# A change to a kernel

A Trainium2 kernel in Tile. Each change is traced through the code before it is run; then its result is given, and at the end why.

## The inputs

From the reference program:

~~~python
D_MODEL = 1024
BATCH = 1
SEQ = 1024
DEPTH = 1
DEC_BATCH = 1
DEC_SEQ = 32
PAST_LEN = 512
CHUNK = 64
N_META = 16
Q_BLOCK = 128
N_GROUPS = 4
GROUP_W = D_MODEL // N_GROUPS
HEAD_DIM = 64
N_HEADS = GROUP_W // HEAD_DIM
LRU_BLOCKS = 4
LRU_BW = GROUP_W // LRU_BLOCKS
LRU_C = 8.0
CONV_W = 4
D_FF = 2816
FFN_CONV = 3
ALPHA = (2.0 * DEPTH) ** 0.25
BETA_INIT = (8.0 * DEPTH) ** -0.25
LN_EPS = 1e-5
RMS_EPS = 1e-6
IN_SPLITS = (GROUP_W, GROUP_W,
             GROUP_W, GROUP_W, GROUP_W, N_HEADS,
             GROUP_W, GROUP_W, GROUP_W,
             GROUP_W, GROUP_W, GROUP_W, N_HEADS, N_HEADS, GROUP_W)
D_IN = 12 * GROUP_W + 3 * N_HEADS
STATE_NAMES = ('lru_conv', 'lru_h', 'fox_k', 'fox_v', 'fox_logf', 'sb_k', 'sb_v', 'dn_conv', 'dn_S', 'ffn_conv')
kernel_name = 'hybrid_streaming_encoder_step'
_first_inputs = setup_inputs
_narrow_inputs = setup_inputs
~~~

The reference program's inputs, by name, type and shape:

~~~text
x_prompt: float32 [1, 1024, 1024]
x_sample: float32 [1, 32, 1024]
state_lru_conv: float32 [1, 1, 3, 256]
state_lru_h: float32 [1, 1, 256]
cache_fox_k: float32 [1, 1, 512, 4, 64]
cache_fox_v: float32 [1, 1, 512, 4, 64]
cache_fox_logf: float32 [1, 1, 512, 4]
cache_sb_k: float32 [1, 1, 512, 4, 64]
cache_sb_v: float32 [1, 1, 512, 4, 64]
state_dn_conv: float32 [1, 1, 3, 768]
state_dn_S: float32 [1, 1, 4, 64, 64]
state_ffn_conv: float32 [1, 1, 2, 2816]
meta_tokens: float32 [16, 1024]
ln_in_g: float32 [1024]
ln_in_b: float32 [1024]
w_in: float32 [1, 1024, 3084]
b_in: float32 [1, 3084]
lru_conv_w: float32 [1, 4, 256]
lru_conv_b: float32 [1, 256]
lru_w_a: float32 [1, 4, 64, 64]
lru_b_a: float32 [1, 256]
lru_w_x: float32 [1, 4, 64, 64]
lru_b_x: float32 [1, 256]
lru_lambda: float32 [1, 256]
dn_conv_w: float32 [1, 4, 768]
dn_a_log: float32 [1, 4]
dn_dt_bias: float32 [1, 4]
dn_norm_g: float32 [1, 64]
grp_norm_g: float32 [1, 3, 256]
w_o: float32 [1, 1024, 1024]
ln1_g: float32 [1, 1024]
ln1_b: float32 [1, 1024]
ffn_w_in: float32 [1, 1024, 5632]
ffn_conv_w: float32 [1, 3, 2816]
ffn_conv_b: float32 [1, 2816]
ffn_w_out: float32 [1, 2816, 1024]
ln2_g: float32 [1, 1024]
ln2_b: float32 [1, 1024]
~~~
========================================
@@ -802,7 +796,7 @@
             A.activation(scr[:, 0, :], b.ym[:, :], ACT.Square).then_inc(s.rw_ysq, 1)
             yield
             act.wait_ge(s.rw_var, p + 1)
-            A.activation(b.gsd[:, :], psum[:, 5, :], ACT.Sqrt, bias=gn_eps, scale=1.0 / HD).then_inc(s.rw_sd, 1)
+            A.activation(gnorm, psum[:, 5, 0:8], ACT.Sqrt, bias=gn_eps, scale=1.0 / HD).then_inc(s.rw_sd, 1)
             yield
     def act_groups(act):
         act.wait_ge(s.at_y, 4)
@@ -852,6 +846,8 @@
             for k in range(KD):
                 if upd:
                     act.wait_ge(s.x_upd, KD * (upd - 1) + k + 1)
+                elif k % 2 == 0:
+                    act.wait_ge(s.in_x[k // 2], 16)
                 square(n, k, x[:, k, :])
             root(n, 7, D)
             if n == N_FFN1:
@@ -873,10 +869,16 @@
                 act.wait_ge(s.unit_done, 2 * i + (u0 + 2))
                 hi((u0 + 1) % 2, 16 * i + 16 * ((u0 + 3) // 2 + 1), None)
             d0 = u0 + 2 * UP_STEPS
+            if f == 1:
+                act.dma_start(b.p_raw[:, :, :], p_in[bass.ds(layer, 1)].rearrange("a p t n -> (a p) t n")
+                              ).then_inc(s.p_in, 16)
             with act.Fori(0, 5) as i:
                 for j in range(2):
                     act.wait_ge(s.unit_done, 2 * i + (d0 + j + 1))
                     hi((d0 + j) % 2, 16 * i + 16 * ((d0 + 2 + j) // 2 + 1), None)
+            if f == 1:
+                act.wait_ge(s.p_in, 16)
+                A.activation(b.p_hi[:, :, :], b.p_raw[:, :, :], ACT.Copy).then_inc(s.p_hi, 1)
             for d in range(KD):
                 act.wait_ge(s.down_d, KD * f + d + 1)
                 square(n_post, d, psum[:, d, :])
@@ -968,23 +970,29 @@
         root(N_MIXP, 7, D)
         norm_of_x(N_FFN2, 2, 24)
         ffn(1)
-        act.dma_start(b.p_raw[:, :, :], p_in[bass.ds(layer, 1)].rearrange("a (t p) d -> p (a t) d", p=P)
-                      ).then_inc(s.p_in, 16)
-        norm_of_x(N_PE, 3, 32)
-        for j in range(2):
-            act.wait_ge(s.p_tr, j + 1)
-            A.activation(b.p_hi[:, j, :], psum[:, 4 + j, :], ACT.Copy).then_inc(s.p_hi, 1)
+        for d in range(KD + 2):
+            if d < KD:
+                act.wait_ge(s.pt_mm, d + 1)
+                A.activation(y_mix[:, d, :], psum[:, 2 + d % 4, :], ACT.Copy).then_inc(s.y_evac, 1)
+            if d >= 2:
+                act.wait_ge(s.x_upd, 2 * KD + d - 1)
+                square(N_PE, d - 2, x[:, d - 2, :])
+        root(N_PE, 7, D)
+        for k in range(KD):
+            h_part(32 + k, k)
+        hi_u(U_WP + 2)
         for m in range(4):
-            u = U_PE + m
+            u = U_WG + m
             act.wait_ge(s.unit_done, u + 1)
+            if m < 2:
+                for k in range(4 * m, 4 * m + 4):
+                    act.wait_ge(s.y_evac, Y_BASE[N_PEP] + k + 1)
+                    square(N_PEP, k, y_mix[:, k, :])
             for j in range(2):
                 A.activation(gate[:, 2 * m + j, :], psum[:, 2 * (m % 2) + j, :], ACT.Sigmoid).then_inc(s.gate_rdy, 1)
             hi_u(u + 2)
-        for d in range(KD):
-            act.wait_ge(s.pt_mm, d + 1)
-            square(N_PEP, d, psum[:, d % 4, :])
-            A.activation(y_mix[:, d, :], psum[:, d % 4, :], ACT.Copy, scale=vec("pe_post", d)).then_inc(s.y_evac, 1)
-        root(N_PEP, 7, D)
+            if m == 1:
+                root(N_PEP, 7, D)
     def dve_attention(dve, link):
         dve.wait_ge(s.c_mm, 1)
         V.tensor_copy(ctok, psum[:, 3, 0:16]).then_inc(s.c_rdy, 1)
========================================
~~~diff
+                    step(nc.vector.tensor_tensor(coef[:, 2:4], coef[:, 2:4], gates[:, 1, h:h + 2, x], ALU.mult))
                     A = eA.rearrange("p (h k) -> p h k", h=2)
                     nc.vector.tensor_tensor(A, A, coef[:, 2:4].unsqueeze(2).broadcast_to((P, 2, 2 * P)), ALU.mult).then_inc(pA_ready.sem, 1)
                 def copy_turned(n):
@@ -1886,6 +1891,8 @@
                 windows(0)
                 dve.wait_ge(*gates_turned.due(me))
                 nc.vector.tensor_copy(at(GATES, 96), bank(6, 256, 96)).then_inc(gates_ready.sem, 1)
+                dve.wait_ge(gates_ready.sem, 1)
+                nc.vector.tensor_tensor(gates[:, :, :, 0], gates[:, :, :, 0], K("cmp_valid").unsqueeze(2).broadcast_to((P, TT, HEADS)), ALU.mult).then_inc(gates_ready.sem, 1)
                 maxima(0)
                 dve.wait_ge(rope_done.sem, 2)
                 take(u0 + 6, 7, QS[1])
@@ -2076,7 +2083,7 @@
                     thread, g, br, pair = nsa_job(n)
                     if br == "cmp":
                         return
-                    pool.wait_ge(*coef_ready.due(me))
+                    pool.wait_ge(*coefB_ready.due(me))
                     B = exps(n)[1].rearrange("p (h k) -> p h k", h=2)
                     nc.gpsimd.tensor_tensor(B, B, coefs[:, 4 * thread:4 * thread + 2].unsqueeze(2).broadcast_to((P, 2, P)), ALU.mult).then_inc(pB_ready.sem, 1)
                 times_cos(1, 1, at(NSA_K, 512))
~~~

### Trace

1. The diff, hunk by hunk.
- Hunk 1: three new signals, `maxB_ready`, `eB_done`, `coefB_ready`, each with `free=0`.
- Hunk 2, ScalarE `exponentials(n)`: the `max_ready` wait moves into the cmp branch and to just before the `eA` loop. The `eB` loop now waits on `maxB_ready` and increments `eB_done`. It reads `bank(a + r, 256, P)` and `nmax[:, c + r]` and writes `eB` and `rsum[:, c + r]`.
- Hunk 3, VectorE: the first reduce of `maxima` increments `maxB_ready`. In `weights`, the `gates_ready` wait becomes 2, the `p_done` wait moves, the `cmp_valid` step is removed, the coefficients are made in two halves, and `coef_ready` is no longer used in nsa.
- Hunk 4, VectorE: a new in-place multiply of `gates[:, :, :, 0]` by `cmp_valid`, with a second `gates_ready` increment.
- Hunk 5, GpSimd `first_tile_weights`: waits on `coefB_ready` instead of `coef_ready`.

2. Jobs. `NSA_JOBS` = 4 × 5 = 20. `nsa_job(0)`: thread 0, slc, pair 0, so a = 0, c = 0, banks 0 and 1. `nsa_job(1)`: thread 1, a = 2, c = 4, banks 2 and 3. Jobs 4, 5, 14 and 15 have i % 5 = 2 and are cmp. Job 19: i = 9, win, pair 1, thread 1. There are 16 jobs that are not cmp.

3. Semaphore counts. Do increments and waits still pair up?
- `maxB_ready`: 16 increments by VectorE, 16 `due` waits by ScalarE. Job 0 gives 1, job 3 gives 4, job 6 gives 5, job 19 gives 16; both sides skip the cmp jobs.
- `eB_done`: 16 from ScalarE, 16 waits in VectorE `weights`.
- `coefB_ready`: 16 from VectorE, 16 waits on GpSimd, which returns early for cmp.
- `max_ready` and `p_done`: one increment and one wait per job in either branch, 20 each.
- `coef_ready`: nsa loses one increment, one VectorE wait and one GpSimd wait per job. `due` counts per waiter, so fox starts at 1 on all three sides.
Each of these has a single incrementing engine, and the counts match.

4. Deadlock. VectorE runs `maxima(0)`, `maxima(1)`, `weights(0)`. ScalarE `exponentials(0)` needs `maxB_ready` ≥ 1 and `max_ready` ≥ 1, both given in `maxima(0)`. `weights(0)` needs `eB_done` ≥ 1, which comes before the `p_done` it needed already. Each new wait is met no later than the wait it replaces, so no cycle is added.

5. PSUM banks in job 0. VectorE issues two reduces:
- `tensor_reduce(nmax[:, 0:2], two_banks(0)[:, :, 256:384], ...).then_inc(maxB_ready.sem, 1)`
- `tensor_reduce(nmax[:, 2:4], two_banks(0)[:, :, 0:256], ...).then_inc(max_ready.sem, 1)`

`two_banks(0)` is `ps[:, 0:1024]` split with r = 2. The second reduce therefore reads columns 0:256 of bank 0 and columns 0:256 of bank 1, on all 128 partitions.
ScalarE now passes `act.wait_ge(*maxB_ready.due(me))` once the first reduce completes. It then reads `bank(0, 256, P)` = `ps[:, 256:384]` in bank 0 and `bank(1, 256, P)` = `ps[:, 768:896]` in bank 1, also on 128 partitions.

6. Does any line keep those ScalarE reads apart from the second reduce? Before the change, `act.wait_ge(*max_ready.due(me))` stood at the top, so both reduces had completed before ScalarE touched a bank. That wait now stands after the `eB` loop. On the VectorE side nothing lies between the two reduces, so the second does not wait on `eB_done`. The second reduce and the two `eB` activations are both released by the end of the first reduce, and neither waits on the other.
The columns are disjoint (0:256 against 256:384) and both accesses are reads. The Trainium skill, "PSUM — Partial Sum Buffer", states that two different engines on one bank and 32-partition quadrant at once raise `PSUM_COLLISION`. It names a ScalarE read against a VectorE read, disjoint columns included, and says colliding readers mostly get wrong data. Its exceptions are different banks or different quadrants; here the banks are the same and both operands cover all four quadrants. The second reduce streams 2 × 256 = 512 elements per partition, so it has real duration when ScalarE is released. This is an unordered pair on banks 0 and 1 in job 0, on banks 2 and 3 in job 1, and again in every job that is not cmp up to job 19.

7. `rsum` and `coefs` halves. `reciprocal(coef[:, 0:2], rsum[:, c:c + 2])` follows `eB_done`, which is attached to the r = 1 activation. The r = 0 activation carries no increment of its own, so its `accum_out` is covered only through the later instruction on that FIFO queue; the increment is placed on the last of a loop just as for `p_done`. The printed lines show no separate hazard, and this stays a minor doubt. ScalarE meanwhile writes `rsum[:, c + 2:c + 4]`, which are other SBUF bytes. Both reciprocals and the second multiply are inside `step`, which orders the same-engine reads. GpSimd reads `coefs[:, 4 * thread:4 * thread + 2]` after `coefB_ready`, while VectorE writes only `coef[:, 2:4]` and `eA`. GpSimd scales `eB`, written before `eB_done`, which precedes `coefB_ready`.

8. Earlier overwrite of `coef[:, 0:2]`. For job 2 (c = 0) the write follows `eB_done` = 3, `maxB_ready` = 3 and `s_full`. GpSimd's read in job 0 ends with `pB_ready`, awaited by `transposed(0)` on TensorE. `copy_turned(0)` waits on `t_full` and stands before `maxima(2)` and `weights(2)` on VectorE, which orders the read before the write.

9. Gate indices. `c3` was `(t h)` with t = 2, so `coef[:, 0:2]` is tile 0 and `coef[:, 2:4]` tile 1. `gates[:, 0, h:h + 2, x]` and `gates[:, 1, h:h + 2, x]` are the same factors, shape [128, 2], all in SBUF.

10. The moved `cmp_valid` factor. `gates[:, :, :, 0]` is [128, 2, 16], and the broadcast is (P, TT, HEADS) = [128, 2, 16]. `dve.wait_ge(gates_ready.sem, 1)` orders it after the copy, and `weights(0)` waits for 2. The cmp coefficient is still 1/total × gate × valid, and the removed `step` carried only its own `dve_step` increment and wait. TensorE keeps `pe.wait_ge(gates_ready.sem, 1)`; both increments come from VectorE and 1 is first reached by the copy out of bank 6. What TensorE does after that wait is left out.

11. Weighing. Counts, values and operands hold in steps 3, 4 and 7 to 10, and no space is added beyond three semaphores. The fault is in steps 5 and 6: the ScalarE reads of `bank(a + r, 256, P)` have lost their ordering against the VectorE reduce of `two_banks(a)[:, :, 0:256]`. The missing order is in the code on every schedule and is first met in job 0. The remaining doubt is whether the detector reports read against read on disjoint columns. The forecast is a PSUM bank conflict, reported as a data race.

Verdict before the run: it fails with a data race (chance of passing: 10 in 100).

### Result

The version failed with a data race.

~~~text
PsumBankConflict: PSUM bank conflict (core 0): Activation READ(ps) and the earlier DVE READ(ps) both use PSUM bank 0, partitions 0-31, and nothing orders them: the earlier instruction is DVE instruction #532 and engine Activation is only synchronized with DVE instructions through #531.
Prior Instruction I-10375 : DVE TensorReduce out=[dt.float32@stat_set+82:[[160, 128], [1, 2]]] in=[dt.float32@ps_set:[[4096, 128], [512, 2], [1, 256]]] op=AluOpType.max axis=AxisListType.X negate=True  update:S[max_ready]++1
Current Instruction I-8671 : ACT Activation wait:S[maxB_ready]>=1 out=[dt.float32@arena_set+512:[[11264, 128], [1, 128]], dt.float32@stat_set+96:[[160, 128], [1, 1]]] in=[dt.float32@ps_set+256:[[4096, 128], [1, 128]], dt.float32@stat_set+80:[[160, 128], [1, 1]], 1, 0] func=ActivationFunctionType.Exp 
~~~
========================================
▸ Brief
Tally the lines of the listing above that include the string "branch". Provide the total alone.

▸ Exercise response
2